[Opening SUPPLIED INFORMATION section]

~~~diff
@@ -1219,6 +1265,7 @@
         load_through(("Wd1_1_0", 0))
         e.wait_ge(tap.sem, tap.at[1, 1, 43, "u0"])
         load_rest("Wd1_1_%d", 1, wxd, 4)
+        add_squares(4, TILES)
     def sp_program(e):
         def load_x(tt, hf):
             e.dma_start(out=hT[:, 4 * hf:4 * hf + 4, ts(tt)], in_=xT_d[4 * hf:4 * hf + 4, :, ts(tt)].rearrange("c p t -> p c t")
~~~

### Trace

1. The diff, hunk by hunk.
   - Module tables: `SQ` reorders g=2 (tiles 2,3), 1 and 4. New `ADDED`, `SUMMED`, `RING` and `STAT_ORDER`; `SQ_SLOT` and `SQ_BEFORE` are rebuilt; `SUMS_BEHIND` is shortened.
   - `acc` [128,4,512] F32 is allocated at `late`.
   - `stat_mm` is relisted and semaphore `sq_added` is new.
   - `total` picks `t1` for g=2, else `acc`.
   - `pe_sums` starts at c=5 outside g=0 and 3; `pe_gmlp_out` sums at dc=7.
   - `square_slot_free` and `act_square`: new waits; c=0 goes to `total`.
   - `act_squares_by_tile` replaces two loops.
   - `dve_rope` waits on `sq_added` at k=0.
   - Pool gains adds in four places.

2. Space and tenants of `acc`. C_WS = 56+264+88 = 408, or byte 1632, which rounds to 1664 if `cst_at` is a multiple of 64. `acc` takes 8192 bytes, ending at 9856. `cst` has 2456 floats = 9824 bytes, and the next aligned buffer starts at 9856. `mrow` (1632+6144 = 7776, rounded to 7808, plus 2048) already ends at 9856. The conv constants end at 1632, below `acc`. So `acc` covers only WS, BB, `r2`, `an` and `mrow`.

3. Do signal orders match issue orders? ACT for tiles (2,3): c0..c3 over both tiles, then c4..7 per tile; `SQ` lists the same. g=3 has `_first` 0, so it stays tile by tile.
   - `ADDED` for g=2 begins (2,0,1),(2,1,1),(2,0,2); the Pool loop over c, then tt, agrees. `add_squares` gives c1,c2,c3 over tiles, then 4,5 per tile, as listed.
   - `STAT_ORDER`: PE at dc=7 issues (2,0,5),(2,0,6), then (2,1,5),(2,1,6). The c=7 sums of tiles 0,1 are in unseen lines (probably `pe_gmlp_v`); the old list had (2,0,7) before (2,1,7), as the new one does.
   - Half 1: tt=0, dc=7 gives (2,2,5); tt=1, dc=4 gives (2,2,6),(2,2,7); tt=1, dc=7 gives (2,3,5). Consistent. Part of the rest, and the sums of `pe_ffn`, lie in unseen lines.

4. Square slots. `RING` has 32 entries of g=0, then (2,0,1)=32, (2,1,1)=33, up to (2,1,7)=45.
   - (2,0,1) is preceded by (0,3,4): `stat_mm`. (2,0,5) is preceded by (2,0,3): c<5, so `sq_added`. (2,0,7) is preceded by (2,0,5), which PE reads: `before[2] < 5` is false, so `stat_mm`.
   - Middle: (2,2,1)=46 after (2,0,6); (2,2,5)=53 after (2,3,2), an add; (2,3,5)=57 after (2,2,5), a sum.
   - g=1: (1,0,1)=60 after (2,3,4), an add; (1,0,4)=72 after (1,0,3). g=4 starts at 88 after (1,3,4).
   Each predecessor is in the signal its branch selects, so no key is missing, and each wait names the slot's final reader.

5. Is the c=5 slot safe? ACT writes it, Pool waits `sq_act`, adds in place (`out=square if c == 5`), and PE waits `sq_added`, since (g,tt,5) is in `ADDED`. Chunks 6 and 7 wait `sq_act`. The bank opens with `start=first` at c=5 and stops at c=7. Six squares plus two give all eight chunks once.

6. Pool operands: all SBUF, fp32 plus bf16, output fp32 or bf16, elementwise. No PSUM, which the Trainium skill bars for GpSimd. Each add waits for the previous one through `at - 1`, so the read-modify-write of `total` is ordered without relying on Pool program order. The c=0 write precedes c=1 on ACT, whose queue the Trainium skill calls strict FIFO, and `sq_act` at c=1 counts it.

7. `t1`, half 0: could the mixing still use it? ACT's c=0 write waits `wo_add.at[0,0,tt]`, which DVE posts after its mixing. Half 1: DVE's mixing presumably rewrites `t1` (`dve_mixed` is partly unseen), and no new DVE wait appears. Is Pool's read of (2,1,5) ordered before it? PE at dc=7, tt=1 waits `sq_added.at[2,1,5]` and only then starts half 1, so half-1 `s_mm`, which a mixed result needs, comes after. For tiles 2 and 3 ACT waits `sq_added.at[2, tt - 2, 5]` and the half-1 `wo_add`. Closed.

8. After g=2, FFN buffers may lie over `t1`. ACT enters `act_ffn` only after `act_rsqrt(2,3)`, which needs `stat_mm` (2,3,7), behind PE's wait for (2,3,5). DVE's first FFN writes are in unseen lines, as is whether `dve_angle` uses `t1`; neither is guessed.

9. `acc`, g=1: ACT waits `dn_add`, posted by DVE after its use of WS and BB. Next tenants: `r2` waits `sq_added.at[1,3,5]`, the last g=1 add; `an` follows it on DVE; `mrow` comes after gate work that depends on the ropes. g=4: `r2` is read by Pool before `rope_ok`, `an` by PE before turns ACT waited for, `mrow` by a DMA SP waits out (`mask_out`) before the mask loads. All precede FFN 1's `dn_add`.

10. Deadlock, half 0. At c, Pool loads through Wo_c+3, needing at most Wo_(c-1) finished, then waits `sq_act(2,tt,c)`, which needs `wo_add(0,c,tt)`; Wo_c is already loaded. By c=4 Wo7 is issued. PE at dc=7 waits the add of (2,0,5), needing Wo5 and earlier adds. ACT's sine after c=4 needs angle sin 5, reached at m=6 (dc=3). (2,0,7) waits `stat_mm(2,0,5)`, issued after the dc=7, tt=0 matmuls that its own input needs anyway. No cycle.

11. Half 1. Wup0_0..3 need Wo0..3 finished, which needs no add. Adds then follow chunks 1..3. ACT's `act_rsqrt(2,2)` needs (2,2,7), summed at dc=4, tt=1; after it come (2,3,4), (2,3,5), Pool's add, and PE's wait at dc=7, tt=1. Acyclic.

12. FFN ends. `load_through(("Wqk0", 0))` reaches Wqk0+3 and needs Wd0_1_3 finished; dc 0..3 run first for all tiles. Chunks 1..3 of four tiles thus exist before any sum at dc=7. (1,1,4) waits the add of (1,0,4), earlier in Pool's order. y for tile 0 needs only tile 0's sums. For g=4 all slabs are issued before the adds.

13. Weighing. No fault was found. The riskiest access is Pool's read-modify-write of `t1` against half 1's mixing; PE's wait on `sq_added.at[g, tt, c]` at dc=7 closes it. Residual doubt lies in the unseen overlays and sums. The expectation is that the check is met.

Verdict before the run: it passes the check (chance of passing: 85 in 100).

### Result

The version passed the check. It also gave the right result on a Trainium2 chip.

[Closing SUPPLIED INFORMATION section]
[Opening SUPPLIED INFORMATION section]

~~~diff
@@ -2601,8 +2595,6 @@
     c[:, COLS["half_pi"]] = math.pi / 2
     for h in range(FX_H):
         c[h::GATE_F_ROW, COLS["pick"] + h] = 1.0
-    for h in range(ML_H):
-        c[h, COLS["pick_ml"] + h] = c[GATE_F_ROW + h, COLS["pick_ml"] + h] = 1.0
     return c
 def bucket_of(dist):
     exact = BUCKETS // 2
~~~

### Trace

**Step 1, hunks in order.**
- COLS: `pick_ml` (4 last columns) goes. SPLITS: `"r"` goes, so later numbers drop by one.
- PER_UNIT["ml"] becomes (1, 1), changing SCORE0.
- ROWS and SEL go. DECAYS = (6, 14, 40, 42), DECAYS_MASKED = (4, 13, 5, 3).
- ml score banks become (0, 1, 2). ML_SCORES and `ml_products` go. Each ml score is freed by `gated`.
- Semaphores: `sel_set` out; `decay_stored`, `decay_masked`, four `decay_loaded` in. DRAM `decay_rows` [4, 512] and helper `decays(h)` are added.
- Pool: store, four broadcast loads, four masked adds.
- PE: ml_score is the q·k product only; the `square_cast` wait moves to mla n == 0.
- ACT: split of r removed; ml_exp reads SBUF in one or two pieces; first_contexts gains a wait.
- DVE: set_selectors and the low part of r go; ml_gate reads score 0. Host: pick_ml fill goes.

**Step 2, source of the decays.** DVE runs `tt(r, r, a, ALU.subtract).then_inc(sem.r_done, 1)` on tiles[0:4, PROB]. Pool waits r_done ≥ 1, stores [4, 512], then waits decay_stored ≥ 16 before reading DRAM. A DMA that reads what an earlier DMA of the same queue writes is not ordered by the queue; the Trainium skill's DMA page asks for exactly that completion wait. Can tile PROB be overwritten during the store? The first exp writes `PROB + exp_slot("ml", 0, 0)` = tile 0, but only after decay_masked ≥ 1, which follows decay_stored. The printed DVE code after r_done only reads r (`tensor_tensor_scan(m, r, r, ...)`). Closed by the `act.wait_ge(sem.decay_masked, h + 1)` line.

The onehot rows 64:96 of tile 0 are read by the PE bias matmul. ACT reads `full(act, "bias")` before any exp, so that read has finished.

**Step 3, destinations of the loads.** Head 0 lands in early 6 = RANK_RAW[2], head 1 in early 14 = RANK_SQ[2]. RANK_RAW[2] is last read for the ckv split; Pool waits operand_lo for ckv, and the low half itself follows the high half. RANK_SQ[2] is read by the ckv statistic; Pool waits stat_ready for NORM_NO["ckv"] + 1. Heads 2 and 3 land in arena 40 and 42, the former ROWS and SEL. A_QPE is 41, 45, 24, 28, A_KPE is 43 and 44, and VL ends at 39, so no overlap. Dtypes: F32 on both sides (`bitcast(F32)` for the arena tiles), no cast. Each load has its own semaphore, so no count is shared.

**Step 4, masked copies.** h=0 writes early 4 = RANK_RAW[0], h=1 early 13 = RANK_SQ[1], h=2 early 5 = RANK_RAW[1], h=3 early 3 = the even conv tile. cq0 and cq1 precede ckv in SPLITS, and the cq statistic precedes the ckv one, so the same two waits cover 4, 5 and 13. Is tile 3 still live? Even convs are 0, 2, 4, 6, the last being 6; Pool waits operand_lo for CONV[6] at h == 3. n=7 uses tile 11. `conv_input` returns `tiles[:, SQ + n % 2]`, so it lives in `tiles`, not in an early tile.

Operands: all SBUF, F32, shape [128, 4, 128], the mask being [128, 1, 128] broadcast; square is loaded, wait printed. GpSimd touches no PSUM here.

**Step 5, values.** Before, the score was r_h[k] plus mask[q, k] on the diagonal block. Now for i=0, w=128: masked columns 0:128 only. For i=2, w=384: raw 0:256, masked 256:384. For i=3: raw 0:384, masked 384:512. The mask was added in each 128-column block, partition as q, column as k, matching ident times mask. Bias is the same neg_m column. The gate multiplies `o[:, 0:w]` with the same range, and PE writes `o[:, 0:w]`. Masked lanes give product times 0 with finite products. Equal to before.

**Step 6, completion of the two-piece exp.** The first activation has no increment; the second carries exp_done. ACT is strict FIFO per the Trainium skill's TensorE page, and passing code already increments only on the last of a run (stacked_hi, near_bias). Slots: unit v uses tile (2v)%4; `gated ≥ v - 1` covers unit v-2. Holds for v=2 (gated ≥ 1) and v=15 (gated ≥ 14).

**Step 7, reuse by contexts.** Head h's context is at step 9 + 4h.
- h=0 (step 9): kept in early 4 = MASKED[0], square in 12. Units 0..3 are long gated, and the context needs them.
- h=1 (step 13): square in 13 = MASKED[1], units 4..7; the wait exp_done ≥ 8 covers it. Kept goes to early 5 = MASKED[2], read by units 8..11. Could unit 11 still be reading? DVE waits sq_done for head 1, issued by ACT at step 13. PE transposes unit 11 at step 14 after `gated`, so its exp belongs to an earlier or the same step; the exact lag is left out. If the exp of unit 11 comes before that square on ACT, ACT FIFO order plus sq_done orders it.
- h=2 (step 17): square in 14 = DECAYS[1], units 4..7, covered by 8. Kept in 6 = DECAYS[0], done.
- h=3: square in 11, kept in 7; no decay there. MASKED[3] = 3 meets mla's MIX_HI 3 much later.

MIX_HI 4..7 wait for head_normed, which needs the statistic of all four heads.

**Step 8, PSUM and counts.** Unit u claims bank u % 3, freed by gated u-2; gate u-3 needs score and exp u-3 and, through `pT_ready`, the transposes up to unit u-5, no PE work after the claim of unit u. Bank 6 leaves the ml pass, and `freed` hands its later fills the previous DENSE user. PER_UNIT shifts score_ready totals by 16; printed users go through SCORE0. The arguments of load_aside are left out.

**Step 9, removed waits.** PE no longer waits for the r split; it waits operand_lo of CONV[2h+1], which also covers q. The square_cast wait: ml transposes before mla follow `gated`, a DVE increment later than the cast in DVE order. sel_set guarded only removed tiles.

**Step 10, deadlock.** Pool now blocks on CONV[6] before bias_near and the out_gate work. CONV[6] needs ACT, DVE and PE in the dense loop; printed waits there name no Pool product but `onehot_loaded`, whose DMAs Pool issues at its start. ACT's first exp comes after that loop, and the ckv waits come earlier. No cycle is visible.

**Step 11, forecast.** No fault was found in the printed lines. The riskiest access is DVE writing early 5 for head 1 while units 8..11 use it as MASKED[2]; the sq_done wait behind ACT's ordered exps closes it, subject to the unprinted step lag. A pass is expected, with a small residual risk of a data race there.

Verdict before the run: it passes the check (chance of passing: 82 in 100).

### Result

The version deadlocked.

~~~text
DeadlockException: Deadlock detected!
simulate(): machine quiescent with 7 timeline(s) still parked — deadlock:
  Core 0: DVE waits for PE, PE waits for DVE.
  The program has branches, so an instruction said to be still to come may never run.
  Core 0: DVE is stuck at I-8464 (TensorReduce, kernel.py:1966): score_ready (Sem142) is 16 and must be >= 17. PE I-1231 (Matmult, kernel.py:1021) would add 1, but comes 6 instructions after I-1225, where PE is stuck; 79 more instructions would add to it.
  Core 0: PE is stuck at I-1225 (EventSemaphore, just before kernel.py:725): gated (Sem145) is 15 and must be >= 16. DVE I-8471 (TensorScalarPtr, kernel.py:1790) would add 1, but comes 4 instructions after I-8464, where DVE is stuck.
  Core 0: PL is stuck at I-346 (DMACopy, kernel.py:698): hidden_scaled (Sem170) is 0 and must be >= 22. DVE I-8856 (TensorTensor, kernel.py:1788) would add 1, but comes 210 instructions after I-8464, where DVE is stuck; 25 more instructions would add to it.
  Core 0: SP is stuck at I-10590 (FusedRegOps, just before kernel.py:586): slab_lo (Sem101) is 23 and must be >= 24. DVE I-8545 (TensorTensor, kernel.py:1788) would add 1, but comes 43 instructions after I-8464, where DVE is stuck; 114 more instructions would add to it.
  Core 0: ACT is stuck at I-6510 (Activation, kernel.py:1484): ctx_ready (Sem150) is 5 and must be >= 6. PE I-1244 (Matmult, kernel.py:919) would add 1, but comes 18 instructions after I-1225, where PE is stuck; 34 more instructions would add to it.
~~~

[Closing SUPPLIED INFORMATION section]

**EXERCISE GOAL**
Using the listing above, state the number of lines that hold "passes", with no other text.

**TASK SOLUTION**
2